* What is needed
The lines below may contain the word "major". Please count those that do and give the number alone.

[Items from a dataset]

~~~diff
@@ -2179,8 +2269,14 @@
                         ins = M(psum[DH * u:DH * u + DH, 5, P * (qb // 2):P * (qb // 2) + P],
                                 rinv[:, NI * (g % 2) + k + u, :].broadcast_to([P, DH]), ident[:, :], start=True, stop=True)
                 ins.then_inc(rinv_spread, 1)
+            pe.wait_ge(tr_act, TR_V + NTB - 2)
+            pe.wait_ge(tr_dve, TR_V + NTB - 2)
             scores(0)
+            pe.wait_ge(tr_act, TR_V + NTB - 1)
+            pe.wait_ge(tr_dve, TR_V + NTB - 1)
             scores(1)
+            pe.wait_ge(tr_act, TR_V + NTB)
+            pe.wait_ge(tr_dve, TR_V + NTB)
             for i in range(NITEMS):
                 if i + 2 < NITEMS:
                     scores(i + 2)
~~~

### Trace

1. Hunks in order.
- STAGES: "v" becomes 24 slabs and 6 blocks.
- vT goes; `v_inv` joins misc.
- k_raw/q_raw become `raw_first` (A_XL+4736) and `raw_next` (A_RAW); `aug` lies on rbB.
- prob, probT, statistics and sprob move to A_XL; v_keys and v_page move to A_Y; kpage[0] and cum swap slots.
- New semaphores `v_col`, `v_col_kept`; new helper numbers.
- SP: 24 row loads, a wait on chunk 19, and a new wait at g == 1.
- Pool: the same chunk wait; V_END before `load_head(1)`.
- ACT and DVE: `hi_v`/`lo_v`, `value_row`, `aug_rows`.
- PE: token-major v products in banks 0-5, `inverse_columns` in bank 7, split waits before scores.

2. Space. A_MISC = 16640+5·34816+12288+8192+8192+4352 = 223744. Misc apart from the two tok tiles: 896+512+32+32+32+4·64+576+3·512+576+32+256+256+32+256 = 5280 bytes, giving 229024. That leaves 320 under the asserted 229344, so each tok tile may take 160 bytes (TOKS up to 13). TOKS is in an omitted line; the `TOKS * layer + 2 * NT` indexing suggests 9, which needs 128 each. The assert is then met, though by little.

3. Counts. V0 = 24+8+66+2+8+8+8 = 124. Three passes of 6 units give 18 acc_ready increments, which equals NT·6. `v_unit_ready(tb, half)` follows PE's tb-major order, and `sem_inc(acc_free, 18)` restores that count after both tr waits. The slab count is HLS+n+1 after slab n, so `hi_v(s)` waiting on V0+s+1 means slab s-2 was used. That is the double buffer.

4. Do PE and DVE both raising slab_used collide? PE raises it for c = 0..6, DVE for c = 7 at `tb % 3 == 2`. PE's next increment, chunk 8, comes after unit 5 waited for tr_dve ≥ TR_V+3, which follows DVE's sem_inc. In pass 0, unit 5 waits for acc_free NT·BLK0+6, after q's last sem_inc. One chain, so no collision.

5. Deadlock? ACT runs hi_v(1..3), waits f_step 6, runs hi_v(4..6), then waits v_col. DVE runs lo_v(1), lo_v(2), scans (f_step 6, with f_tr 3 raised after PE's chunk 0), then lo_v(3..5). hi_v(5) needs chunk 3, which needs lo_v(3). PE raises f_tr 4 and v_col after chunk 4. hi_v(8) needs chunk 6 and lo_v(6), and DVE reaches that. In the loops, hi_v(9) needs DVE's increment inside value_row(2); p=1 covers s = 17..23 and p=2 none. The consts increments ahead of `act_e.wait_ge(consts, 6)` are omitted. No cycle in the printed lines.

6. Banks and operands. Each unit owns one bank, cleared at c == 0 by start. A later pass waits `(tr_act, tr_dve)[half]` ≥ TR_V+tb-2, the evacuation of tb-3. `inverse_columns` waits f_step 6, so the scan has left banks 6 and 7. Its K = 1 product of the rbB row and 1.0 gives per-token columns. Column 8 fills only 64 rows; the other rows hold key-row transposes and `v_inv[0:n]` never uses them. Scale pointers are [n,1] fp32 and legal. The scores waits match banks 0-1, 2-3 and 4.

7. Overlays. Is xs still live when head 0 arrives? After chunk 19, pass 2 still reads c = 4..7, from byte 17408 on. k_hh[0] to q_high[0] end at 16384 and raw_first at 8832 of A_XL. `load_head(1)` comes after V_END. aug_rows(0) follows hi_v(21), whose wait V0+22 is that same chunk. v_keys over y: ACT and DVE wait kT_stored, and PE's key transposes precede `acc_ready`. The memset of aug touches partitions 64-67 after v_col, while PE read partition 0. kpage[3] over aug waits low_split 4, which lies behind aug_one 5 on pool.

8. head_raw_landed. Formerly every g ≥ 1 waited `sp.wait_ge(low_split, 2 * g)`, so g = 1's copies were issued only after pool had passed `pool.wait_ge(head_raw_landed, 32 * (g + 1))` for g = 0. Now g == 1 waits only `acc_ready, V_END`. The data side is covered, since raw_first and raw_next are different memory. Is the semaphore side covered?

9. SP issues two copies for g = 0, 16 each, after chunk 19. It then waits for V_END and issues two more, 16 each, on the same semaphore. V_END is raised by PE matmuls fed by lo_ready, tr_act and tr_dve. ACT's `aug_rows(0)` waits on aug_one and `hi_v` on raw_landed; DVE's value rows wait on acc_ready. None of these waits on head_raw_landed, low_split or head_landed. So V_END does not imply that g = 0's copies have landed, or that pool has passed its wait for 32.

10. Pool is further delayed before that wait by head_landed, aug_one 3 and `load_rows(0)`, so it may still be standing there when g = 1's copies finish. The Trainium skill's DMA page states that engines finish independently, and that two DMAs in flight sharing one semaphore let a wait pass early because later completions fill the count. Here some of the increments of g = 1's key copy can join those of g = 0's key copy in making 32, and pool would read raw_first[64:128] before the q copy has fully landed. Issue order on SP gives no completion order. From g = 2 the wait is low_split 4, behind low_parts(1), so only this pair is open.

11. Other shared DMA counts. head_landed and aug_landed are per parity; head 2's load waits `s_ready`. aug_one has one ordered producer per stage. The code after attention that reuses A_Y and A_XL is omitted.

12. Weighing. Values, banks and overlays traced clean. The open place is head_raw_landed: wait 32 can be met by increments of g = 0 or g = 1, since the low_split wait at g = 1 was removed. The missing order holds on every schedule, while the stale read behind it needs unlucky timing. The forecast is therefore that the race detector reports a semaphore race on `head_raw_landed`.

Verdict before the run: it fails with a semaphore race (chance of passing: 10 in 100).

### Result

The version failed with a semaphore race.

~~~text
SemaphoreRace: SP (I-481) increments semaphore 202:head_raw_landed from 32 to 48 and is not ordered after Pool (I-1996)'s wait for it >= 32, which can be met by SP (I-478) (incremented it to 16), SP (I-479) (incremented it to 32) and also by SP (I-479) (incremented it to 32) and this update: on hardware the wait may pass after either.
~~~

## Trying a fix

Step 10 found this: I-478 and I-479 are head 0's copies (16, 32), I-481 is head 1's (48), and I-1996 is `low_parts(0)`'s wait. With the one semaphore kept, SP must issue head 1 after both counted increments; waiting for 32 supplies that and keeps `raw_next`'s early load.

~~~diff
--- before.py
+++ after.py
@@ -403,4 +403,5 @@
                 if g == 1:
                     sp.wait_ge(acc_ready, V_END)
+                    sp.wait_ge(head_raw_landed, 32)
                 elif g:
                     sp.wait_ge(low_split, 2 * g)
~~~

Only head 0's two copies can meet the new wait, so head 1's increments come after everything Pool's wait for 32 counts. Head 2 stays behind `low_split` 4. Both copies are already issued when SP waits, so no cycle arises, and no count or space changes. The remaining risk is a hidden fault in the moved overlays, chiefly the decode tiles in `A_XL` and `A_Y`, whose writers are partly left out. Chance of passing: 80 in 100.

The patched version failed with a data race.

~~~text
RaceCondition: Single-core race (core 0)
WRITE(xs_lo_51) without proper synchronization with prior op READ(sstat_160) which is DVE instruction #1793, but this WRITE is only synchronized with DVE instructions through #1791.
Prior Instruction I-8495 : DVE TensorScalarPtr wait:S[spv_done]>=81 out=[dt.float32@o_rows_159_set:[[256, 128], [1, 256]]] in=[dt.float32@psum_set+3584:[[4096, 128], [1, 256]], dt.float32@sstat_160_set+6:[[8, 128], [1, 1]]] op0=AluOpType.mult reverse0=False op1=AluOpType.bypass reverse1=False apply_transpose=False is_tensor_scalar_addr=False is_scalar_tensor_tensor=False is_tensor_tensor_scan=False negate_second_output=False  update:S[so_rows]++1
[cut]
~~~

* Answer box
2